* [TASK STATEMENT] Transcribe only the lines between the first line of the records and the line containing "B_WIDTH = D_MIX // 2", inclusive, exactly as written.

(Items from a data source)

************

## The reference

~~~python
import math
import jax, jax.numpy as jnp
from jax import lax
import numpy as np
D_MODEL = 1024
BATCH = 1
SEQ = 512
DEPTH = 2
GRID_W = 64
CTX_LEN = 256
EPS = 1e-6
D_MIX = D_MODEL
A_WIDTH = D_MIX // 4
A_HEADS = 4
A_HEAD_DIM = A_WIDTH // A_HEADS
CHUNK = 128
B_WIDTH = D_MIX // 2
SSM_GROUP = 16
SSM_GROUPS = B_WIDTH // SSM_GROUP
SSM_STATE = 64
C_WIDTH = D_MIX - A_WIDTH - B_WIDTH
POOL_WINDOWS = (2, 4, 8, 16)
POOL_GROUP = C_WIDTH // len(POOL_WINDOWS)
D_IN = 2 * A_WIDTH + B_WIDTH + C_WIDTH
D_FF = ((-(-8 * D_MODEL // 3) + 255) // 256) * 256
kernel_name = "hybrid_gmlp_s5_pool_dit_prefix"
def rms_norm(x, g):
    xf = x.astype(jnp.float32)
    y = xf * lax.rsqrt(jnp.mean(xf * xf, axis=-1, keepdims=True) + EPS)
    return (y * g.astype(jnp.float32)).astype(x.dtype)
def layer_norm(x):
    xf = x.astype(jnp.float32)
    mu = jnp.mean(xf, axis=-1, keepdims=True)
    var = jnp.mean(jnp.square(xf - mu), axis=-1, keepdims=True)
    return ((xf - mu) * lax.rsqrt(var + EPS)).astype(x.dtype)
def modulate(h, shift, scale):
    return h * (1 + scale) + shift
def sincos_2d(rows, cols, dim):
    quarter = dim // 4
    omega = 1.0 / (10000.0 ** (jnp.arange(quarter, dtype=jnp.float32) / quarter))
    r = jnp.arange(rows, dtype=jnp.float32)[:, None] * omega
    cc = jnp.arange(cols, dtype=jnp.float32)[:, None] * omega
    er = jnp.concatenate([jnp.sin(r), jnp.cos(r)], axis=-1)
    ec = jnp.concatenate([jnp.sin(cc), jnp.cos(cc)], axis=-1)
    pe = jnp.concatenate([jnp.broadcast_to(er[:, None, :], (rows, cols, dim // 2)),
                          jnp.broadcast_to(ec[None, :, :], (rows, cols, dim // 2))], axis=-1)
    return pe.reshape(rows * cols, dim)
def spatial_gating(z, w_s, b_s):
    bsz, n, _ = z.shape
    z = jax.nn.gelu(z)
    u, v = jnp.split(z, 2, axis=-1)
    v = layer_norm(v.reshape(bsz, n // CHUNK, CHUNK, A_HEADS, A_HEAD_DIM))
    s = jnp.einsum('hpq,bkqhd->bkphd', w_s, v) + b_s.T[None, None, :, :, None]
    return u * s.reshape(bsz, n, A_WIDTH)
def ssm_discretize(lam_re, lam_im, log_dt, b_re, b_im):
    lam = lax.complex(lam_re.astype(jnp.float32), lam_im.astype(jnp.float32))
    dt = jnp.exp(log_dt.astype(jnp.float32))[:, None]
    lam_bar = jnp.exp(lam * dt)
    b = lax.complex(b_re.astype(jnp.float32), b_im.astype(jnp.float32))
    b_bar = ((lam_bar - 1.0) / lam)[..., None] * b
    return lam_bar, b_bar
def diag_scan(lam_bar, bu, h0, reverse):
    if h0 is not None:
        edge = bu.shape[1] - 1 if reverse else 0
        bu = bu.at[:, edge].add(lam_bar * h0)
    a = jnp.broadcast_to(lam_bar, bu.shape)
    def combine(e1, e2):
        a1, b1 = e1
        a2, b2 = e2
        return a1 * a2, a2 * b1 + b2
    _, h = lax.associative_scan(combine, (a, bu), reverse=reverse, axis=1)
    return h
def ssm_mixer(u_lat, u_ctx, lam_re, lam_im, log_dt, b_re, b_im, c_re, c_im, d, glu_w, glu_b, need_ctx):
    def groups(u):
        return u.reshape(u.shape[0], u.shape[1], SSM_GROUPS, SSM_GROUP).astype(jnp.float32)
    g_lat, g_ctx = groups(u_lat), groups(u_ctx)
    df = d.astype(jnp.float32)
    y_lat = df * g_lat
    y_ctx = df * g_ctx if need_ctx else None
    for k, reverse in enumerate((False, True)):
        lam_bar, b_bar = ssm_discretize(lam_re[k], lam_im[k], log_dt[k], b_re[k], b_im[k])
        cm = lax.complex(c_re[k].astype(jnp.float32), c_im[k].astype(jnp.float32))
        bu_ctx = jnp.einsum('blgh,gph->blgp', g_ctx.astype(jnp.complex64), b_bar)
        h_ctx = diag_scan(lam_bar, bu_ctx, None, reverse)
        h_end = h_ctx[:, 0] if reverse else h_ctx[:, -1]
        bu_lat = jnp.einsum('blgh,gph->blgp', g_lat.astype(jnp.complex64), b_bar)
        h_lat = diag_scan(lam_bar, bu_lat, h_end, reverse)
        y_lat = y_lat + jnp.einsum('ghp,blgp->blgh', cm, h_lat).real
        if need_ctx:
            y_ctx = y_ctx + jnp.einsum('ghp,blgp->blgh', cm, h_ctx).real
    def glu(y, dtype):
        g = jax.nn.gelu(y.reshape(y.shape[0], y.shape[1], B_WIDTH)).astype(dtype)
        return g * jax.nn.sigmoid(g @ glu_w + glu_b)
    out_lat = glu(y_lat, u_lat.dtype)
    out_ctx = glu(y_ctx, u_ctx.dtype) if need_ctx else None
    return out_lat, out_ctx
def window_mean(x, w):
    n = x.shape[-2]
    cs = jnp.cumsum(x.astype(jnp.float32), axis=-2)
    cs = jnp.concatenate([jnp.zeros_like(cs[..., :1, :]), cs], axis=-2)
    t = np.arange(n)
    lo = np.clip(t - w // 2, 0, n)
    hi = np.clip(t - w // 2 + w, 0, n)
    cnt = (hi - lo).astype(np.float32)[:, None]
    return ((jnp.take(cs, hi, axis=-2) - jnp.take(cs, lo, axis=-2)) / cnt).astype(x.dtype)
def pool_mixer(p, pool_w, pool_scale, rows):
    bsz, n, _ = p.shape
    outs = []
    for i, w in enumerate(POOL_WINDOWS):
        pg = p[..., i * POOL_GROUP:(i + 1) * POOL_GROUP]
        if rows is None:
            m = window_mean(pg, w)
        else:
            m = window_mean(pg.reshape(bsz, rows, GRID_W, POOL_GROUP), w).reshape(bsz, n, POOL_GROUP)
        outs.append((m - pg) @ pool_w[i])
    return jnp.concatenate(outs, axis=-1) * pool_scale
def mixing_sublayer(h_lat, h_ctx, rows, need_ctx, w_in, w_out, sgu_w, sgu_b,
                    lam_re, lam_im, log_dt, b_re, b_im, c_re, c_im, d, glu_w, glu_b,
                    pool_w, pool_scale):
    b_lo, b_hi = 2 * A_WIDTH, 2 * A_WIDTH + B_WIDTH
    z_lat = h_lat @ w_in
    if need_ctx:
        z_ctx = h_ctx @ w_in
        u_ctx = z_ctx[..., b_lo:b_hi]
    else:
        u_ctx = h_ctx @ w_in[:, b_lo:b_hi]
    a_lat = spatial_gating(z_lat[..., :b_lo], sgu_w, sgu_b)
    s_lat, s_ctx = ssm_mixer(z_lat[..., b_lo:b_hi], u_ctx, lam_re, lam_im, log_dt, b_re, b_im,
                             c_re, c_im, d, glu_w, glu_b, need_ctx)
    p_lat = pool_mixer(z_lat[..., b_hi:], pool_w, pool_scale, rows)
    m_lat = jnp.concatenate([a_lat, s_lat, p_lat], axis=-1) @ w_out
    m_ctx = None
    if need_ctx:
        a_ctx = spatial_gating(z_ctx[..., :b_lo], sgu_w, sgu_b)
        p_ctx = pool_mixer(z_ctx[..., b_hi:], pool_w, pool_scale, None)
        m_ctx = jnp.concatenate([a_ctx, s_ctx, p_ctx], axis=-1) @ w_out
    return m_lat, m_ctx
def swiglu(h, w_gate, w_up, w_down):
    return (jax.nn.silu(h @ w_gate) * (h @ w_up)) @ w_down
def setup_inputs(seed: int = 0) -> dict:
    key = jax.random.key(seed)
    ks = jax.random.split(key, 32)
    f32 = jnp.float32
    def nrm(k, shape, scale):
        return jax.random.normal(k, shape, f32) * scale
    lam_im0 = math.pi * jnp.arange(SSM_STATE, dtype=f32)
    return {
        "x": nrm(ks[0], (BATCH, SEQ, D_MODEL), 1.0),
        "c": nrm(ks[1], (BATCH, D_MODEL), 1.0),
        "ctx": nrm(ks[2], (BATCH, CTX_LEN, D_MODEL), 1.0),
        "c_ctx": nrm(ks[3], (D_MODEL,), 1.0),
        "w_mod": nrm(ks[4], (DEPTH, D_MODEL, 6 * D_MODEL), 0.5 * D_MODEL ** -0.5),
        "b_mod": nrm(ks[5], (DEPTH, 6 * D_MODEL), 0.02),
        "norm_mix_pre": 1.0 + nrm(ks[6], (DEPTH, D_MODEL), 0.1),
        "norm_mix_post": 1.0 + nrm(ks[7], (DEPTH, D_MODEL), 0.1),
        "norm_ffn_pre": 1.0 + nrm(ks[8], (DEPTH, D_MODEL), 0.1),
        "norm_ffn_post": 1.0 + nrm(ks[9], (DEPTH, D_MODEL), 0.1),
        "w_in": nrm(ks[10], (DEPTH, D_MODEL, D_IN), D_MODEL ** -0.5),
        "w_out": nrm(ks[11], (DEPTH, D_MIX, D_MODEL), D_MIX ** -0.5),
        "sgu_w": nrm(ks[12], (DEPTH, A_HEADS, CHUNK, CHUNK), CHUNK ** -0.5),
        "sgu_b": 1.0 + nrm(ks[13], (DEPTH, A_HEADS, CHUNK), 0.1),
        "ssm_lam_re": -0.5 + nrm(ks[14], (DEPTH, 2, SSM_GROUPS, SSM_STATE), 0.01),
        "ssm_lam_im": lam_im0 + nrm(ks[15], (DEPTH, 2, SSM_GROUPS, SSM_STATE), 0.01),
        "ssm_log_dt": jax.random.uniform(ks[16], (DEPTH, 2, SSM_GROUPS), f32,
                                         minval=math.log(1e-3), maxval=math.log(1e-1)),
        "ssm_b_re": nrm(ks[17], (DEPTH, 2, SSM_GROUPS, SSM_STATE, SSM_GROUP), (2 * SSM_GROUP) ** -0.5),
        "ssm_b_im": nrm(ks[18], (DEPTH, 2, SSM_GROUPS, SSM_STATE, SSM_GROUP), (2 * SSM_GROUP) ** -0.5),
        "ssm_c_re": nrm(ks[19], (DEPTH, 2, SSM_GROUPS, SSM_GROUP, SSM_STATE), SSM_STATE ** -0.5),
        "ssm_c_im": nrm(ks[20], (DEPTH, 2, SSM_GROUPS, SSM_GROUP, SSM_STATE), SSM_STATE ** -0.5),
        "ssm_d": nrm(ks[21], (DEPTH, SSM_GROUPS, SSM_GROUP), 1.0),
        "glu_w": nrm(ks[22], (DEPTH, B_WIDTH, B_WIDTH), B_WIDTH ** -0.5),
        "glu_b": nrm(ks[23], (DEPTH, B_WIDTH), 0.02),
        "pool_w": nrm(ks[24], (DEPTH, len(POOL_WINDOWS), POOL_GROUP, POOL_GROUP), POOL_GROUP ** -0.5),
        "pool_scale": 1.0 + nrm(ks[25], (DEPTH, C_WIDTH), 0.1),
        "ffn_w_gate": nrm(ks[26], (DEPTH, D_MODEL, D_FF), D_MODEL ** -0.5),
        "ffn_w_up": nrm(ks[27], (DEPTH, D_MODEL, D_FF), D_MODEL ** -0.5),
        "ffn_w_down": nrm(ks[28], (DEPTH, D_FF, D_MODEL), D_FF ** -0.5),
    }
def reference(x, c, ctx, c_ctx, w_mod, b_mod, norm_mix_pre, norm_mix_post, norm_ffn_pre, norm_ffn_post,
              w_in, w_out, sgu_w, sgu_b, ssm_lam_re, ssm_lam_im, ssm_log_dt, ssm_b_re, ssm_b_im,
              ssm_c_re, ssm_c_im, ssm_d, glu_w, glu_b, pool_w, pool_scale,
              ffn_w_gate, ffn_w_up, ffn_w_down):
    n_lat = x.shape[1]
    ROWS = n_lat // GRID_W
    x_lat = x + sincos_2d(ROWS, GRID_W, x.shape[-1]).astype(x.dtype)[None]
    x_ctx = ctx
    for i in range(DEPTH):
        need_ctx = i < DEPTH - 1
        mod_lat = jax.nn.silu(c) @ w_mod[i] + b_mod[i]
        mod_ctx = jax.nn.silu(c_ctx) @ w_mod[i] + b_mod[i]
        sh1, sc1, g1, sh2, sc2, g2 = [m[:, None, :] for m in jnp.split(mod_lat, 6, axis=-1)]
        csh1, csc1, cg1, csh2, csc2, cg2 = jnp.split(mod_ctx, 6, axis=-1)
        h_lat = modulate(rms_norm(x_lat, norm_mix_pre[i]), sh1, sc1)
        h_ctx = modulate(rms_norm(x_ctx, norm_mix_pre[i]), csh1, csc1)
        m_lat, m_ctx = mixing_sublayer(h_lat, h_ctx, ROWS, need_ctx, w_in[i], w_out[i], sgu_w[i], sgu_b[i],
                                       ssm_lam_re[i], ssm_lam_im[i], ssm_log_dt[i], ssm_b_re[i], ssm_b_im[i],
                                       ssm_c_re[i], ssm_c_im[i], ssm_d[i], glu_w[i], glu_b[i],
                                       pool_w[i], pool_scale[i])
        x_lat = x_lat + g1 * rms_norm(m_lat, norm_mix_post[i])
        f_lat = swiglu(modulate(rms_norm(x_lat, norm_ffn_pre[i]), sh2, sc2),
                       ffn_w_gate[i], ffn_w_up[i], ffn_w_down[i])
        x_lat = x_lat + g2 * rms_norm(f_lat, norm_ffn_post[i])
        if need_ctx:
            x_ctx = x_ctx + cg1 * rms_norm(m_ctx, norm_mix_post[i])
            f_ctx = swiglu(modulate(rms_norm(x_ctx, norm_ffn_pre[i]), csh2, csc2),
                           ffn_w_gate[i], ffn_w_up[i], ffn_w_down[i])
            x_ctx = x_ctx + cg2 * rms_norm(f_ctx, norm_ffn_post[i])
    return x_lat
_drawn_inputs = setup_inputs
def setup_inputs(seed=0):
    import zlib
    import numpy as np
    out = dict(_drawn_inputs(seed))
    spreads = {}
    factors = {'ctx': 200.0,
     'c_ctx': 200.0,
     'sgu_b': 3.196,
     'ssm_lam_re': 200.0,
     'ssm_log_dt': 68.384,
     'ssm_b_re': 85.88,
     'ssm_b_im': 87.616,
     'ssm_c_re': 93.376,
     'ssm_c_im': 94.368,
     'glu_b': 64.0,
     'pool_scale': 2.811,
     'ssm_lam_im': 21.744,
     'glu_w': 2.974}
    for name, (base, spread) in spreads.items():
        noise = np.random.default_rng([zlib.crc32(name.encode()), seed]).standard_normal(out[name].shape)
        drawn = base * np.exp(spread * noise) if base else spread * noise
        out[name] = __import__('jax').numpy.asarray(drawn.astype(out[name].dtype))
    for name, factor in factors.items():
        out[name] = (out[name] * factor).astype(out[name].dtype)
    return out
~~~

************

* [SOLUTION TO THIS PROBLEM]
## The reference

~~~python
import math
import jax, jax.numpy as jnp
from jax import lax
import numpy as np
D_MODEL = 1024
BATCH = 1
SEQ = 512
DEPTH = 2
GRID_W = 64
CTX_LEN = 256
EPS = 1e-6
D_MIX = D_MODEL
A_WIDTH = D_MIX // 4
A_HEADS = 4
A_HEAD_DIM = A_WIDTH // A_HEADS
CHUNK = 128
B_WIDTH = D_MIX // 2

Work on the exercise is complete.